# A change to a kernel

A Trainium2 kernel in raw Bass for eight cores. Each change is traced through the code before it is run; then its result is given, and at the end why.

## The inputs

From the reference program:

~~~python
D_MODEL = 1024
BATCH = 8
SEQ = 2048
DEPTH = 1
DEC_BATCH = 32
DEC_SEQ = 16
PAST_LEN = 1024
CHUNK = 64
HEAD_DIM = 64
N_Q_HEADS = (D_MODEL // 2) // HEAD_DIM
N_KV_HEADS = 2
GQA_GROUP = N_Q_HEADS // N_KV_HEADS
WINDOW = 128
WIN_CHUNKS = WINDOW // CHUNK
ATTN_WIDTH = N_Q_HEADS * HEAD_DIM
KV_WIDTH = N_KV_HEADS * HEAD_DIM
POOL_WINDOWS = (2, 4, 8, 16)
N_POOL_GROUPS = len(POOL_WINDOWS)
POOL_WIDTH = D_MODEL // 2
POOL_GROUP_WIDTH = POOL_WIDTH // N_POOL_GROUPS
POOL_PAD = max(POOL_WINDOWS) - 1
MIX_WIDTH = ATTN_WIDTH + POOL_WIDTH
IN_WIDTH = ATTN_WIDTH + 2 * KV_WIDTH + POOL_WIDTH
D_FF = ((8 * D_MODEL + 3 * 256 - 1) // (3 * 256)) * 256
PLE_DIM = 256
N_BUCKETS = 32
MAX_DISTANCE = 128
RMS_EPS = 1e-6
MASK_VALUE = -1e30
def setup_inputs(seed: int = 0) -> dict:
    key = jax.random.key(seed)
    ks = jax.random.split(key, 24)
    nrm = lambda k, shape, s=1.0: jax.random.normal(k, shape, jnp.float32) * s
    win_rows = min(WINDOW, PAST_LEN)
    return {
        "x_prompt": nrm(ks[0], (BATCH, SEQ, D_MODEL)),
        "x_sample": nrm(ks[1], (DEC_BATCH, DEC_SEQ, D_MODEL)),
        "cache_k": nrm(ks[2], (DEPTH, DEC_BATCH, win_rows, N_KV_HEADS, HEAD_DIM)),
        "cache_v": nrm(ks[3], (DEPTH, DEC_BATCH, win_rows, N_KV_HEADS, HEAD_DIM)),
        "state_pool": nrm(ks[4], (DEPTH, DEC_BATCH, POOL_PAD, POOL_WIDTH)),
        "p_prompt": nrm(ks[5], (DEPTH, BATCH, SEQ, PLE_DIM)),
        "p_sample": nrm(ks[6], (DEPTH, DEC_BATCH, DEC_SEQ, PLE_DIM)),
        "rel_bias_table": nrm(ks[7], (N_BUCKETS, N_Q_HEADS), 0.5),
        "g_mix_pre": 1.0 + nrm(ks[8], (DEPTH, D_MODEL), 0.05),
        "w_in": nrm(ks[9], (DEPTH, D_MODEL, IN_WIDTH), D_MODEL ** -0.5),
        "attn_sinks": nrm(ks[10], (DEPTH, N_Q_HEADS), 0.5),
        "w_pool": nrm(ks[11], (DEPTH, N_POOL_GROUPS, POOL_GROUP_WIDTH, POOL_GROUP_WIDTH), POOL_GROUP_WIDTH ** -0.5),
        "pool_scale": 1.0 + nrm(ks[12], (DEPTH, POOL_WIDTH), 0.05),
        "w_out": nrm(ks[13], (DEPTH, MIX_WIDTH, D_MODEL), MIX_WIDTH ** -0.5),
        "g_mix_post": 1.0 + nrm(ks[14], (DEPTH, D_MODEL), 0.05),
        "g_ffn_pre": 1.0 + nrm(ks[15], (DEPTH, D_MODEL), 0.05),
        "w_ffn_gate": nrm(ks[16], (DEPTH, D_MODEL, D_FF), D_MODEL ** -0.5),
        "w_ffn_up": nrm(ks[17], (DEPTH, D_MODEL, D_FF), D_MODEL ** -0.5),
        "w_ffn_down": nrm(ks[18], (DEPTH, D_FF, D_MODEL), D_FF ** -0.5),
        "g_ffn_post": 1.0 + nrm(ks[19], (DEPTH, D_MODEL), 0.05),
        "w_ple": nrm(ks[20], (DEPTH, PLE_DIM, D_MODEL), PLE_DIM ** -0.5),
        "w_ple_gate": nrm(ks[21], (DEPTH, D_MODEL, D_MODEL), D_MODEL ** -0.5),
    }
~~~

◆ Work request
Each line of the data above containing the string "seed" is to be copied.

◆ Problem solution
def setup_inputs(seed: int = 0) -> dict:
    key = jax.random.key(seed)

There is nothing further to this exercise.